Goal of the exercise: Whenever a line below holds the word "follow", copy that line.

Exercise inputs:

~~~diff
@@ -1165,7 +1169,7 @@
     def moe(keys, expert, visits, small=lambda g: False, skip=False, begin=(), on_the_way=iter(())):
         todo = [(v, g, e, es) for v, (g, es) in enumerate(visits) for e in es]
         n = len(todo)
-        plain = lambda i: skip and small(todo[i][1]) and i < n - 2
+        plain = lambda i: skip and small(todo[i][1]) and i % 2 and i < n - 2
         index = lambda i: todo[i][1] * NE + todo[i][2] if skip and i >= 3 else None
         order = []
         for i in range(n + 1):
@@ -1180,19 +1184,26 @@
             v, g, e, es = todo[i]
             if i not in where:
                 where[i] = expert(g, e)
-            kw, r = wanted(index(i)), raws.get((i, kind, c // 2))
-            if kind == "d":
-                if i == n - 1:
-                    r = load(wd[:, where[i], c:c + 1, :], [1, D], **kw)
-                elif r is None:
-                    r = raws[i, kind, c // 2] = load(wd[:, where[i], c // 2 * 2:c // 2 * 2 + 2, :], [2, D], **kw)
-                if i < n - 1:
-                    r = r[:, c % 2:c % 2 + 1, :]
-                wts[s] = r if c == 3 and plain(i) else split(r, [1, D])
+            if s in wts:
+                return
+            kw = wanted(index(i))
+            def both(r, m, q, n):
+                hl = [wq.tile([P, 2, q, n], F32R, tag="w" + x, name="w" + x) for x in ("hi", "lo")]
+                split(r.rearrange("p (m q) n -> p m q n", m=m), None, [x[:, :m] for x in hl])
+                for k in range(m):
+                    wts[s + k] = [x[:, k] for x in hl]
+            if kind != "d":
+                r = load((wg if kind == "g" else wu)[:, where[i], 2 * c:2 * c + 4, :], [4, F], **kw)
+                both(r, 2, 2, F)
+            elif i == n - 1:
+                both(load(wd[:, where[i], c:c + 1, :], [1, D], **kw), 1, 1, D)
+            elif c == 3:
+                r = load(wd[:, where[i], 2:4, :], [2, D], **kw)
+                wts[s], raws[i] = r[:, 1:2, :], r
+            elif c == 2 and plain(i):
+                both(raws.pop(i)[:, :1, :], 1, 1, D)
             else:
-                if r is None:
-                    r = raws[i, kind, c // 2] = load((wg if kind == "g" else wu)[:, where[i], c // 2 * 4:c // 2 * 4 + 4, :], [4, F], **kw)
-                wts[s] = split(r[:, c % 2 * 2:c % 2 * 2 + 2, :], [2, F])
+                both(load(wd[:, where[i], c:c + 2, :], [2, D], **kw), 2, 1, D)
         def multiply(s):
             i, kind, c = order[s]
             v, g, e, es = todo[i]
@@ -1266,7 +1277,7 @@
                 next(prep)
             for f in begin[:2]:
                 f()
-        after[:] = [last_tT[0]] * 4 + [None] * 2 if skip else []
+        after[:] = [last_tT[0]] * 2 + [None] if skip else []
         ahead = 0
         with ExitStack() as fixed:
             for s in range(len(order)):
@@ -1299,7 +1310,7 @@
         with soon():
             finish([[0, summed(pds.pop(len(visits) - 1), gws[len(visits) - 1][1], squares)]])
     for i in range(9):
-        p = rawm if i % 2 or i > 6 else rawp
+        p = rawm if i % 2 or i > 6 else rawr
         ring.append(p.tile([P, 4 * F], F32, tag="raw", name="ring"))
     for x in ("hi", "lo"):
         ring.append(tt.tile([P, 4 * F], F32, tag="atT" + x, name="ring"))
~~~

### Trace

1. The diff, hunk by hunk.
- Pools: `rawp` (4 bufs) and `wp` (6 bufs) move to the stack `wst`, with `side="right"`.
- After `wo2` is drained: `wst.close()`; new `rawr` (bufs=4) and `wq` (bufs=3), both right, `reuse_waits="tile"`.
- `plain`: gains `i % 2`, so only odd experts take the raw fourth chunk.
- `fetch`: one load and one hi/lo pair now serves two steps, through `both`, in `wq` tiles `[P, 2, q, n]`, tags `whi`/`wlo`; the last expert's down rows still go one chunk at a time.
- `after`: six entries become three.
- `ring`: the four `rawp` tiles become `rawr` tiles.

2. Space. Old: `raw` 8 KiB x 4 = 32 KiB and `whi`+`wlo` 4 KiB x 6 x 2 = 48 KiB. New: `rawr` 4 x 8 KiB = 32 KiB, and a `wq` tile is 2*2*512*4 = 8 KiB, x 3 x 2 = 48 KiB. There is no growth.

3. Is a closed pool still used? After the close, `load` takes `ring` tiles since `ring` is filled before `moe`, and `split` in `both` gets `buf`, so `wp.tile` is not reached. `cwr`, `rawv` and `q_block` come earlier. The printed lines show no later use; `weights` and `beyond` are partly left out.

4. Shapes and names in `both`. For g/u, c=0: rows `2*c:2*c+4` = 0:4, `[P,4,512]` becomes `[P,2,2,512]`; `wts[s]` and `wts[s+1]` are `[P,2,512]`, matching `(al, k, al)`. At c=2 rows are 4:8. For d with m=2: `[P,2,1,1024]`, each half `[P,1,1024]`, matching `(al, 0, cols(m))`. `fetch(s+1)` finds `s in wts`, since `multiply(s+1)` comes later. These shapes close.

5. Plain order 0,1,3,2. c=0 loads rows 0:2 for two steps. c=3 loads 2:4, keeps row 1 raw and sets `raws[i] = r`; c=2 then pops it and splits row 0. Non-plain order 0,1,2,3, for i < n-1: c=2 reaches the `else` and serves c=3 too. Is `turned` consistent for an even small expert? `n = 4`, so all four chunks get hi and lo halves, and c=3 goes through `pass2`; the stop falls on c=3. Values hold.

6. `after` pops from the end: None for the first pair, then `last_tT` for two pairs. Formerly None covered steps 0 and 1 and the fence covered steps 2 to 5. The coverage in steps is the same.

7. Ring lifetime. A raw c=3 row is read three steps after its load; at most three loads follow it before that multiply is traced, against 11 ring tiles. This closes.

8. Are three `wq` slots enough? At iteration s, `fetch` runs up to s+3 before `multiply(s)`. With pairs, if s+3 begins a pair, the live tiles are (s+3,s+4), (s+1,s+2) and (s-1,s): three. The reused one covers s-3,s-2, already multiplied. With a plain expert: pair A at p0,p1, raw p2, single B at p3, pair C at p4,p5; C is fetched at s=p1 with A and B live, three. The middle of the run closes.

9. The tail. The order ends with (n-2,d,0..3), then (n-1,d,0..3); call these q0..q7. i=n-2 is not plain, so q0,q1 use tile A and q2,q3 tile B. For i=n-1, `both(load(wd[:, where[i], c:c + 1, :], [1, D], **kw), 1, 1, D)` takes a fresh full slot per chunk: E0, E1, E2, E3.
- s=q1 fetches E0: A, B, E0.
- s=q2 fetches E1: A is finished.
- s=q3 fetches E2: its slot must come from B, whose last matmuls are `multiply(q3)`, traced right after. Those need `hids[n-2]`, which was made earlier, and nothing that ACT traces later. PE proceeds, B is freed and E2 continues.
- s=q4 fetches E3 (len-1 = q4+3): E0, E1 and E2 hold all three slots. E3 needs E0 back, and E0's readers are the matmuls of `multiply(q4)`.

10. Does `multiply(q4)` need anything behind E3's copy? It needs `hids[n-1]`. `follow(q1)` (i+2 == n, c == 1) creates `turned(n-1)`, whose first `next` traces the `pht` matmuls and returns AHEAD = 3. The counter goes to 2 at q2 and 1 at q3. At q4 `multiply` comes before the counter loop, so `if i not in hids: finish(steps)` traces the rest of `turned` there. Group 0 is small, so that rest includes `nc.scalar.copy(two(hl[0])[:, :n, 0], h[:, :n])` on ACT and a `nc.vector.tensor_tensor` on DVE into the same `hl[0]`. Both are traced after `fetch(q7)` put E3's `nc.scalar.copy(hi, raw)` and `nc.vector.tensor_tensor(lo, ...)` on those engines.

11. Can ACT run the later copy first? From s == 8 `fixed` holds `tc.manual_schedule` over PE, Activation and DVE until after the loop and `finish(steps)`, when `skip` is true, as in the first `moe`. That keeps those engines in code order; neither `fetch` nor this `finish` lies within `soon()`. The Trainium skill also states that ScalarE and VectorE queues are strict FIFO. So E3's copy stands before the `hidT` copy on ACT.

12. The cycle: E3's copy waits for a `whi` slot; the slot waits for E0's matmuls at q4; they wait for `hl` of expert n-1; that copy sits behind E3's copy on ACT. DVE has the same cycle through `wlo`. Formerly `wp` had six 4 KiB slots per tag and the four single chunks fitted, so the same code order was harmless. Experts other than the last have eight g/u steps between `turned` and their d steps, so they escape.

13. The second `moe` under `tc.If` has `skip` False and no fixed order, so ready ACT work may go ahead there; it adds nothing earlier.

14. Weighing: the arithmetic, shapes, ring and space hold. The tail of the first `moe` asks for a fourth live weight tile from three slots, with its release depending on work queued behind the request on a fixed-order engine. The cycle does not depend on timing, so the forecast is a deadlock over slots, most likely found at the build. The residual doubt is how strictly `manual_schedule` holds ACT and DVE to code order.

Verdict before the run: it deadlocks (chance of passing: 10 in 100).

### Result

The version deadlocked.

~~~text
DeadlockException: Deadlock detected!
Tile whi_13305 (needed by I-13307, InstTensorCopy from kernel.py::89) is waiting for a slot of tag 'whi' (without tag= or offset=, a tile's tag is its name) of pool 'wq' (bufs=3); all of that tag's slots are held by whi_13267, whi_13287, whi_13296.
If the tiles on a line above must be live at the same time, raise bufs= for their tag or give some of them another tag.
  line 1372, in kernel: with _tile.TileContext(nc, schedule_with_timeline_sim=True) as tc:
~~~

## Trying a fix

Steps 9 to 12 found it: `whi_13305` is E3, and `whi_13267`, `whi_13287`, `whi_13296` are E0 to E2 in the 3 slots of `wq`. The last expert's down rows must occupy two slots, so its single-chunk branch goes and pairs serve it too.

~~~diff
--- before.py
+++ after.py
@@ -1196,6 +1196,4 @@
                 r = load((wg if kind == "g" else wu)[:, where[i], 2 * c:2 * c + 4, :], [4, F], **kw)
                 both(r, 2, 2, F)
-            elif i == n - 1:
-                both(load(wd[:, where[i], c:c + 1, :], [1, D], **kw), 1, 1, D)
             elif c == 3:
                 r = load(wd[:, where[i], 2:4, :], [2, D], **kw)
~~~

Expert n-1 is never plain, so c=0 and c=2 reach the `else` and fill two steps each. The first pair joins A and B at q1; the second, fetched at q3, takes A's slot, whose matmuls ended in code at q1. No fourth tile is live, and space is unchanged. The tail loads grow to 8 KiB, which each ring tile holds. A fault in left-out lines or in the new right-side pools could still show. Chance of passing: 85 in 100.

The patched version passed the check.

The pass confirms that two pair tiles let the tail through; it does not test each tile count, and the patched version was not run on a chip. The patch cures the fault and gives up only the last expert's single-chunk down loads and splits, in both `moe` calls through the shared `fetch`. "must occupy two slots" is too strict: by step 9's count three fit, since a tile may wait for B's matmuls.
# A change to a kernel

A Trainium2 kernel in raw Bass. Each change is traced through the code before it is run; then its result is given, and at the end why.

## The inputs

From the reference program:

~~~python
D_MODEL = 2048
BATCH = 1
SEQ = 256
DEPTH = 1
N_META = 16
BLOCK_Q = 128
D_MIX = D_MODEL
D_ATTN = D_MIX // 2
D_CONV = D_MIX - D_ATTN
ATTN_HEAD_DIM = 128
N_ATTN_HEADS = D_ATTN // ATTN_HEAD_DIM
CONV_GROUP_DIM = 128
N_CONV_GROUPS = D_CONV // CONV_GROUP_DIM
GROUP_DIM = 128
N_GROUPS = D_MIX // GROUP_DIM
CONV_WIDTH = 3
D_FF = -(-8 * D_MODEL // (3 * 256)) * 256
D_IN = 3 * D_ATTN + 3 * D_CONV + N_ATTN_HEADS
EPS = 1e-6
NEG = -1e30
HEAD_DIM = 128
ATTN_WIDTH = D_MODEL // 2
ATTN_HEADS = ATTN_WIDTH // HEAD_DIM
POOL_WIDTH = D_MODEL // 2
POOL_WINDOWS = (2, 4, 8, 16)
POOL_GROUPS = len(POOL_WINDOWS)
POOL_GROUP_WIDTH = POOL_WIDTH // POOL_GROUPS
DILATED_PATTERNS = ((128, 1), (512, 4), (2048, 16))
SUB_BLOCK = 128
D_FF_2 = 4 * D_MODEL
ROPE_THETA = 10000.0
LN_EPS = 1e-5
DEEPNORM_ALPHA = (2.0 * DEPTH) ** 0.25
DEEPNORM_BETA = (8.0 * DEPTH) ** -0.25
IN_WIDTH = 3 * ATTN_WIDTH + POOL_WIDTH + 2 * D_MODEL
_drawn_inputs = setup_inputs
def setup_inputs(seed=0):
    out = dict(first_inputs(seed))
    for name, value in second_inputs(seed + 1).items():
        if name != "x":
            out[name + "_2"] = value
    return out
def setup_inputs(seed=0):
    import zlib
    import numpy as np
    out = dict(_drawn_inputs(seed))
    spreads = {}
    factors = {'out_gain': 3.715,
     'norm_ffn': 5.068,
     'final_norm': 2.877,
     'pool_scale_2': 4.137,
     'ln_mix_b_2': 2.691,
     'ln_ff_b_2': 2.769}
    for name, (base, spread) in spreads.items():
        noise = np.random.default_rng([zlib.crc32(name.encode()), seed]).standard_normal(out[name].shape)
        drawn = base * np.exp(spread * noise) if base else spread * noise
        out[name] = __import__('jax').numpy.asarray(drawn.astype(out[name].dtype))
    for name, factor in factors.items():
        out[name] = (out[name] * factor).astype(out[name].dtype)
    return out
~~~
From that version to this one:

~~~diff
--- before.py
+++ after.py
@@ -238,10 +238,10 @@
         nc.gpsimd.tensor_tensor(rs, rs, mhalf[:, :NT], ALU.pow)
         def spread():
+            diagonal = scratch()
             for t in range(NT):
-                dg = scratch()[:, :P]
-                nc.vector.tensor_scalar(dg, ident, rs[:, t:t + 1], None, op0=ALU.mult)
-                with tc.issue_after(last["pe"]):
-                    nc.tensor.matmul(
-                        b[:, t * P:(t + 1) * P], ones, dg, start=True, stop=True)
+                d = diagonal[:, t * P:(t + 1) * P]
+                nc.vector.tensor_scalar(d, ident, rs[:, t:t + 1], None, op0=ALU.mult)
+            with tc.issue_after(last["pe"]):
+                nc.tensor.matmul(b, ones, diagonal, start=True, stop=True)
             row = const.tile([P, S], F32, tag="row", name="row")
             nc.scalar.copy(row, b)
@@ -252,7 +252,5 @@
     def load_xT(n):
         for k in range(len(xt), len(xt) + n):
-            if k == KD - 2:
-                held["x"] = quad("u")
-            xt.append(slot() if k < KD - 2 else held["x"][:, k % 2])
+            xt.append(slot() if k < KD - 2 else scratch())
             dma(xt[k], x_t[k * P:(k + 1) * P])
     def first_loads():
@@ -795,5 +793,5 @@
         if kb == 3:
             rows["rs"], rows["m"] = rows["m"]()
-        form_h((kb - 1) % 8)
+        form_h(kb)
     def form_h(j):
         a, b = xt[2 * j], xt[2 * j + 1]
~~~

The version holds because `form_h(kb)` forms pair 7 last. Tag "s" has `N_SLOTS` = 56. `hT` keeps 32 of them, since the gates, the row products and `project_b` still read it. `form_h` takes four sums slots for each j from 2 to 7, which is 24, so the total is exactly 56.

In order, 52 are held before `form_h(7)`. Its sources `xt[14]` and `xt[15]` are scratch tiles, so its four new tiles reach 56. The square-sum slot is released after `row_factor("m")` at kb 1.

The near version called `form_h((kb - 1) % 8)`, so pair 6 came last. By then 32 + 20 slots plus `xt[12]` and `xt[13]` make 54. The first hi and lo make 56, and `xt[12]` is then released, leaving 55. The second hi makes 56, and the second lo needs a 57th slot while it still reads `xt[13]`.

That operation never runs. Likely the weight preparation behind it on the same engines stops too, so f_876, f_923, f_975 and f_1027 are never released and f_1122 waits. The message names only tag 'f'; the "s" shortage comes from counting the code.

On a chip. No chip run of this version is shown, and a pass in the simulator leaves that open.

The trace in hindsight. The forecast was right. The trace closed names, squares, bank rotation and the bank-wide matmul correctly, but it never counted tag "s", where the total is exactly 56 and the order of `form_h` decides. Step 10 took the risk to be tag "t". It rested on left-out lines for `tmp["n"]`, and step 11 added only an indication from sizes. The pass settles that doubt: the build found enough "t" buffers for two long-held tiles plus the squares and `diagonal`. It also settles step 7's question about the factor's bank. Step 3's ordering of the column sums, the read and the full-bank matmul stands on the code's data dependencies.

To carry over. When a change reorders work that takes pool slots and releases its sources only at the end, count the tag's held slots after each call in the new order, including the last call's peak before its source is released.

Answer section:
7. Ring lifetime. A raw c=3 row is read three steps after its load; at most three loads follow it before that multiply is traced, against 11 ring tiles. This closes.
10. Does `multiply(q4)` need anything behind E3's copy? It needs `hids[n-1]`. `follow(q1)` (i+2 == n, c == 1) creates `turned(n-1)`, whose first `next` traces the `pht` matmuls and returns AHEAD = 3. The counter goes to 2 at q2 and 1 at q3. At q4 `multiply` comes before the counter loop, so `if i not in hids: finish(steps)` traces the rest of `turned` there. Group 0 is small, so that rest includes `nc.scalar.copy(two(hl[0])[:, :n, 0], h[:, :n])` on ACT and a `nc.vector.tensor_tensor` on DVE into the same `hl[0]`. Both are traced after `fetch(q7)` put E3's `nc.scalar.copy(hi, raw)` and `nc.vector.tensor_tensor(lo, ...)` on those engines.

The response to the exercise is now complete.